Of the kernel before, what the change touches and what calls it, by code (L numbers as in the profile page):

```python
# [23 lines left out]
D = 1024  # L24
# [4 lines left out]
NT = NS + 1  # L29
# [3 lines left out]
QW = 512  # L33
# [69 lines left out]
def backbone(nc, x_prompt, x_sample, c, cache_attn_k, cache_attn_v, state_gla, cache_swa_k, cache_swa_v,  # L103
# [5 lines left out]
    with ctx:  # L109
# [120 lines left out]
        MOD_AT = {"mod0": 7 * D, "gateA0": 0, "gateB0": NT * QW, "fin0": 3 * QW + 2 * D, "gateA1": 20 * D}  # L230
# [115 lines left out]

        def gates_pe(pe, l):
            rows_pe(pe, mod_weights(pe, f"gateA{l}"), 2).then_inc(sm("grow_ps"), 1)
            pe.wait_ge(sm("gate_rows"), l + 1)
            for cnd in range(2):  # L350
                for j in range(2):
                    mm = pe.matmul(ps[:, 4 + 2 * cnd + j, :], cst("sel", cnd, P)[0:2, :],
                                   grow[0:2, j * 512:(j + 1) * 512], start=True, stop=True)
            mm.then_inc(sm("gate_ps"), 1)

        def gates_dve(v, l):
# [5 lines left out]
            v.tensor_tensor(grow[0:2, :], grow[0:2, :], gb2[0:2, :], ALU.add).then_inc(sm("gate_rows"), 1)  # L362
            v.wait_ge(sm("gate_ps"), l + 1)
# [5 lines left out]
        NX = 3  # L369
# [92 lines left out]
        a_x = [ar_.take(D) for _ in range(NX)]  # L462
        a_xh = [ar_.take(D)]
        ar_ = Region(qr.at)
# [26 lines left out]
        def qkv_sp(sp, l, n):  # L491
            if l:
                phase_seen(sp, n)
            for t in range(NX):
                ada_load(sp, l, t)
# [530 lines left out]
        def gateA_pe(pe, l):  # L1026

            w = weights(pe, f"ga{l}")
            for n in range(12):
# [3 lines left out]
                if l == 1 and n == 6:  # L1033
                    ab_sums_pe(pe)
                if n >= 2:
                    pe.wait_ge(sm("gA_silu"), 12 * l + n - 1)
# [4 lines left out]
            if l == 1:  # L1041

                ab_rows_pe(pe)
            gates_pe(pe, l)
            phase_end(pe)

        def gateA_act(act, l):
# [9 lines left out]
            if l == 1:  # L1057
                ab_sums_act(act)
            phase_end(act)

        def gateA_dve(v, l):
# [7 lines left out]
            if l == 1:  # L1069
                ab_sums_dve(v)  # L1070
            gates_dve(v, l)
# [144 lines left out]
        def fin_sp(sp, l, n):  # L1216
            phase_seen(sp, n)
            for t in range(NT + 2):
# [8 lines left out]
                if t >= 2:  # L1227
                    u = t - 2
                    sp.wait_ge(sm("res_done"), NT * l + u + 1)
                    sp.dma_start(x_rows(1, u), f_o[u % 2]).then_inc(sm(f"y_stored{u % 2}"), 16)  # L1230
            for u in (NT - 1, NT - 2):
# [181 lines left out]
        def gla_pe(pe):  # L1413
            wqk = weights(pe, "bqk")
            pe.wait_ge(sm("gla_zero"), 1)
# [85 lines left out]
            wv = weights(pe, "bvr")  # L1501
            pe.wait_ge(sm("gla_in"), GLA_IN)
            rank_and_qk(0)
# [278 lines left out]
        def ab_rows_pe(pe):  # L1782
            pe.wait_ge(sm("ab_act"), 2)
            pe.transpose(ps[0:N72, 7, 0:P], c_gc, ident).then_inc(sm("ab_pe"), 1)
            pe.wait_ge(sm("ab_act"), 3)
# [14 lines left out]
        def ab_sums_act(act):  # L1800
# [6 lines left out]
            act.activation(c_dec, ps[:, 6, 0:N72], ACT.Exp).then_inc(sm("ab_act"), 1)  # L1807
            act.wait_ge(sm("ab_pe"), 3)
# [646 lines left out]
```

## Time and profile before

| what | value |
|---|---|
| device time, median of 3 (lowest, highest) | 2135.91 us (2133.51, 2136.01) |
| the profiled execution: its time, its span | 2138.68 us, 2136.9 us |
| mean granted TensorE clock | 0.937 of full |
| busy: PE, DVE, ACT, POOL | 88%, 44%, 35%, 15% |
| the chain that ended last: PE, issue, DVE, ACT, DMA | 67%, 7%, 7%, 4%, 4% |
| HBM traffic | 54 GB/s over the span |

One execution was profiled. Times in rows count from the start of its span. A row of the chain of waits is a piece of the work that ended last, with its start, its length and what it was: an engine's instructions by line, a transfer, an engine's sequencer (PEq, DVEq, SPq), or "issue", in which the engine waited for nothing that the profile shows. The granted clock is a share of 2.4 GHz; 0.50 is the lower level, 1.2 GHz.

> **ASSIGNED TASK**: None of the records may be left out; each is to be restated exactly.

> **SOLVED PROBLEM**:
Of the kernel before, what the change touches and what calls it, by code (L numbers as in the profile page):

```python
# [23 lines left out]
D = 1024  # L24
# [4 lines left out]
NT = NS + 1  # L29
# [3 lines left out]
QW = 512  # L33
# [69 lines left out]
def backbone(nc, x_prompt, x_sample, c, cache_attn_k, cache_attn_v, state_gla, cache_swa_k, cache_swa_v,  # L103
# [5 lines left out]
    with ctx:  # L109
# [120 lines left out]
        MOD_AT = {"mod0": 7 * D, "gateA0": 0, "gateB0": NT * QW, "fin0": 3 * QW + 2 * D, "gateA1": 20 * D}  # L230
# [115 lines left out]

        def gates_pe(pe, l):
            rows_pe(pe, mod_weights(pe, f"gateA{l}"), 2).then_inc(sm("grow_ps"), 1)
            pe.wait_ge(sm("gate_rows"), l + 1)
            for cnd in range(2):  # L350
                for j in range(2):
                    mm = pe.matmul(ps[:, 4 + 2 * cnd + j, :], cst("sel", cnd, P)[0:2, :],
                                   grow[0:2, j * 512:(j + 1) * 512], start=True, stop=True)
            mm.then_inc(sm("gate_ps"), 1)

        def gates_dve(v, l):
# [5 lines left out]
            v.tensor_tensor(grow[0:2, :], grow[0:2, :], gb2[0:2, :], ALU.add).then_inc(sm("gate_rows"), 1)  # L362
            v.wait_ge(sm("gate_ps"), l + 1)
# [5 lines left out]
        NX = 3  # L369
# [92 lines left out]
        a_x = [ar_.take(D) for _ in range(NX)]  # L462
        a_xh = [ar_.take(D)]
        ar_ = Region(qr.at)
# [26 lines left out]
        def qkv_sp(sp, l, n):  # L491
            if l:
                phase_seen(sp, n)
            for t in range(NX):
                ada_load(sp, l, t)
# [530 lines left out]
        def gateA_pe(pe, l):  # L1026

            w = weights(pe, f"ga{l}")
            for n in range(12):
# [3 lines left out]
                if l == 1 and n == 6:  # L1033
                    ab_sums_pe(pe)
                if n >= 2:
                    pe.wait_ge(sm("gA_silu"), 12 * l + n - 1)
# [4 lines left out]
            if l == 1:  # L1041

                ab_rows_pe(pe)
            gates_pe(pe, l)
            phase_end(pe)

        def gateA_act(act, l):
# [9 lines left out]
            if l == 1:  # L1057
                ab_sums_act(act)
            phase_end(act)

        def gateA_dve(v, l):
# [7 lines left out]
            if l == 1:  # L1069
                ab_sums_dve(v)  # L1070
            gates_dve(v, l)
# [144 lines left out]
        def fin_sp(sp, l, n):  # L1216
            phase_seen(sp, n)
            for t in range(NT + 2):
# [8 lines left out]
                if t >= 2:  # L1227
                    u = t - 2
                    sp.wait_ge(sm("res_done"), NT * l + u + 1)
                    sp.dma_start(x_rows(1, u), f_o[u % 2]).then_inc(sm(f"y_stored{u % 2}"), 16)  # L1230
            for u in (NT - 1, NT - 2):
# [181 lines left out]
        def gla_pe(pe):  # L1413
            wqk = weights(pe, "bqk")
            pe.wait_ge(sm("gla_zero"), 1)
# [85 lines left out]
            wv = weights(pe, "bvr")  # L1501
            pe.wait_ge(sm("gla_in"), GLA_IN)
            rank_and_qk(0)
# [278 lines left out]
        def ab_rows_pe(pe):  # L1782
            pe.wait_ge(sm("ab_act"), 2)
            pe.transpose(ps[0:N72, 7, 0:P], c_gc, ident).then_inc(sm("ab_pe"), 1)
            pe.wait_ge(sm("ab_act"), 3)
# [14 lines left out]
        def ab_sums_act(act):  # L1800
# [6 lines left out]
            act.activation(c_dec, ps[:, 6, 0:N72], ACT.Exp).then_inc(sm("ab_act"), 1)  # L1807
            act.wait_ge(sm("ab_pe"), 3)
# [646 lines left out]
```

## Time and profile before

| what | value |
|---|---|
| device time, median of 3 (lowest, highest) | 2135.91 us (2133.51, 2136.01) |
| the profiled execution: its time, its span | 2138.68 us, 2136.9 us |
| mean granted TensorE clock | 0.937 of full |
| busy: PE, DVE, ACT, POOL | 88%, 44%, 35%, 15% |
| the chain that ended last: PE, issue, DVE, ACT, DMA | 67%, 7%, 7%, 4%, 4% |
| HBM traffic | 54 GB/s over the span |

One execution was profiled. Times in rows count from the start of its span. A row of the chain of waits is a piece of the work that ended last, with its start, its length and what it was: an engine's instructions by line, a transfer, an engine's sequencer (PEq, DVEq, SPq), or "issue", in which the engine waited for nothing that the profile shows. The granted clock is a share of 2.4 GHz; 0.50 is the lower level, 1.2 GHz.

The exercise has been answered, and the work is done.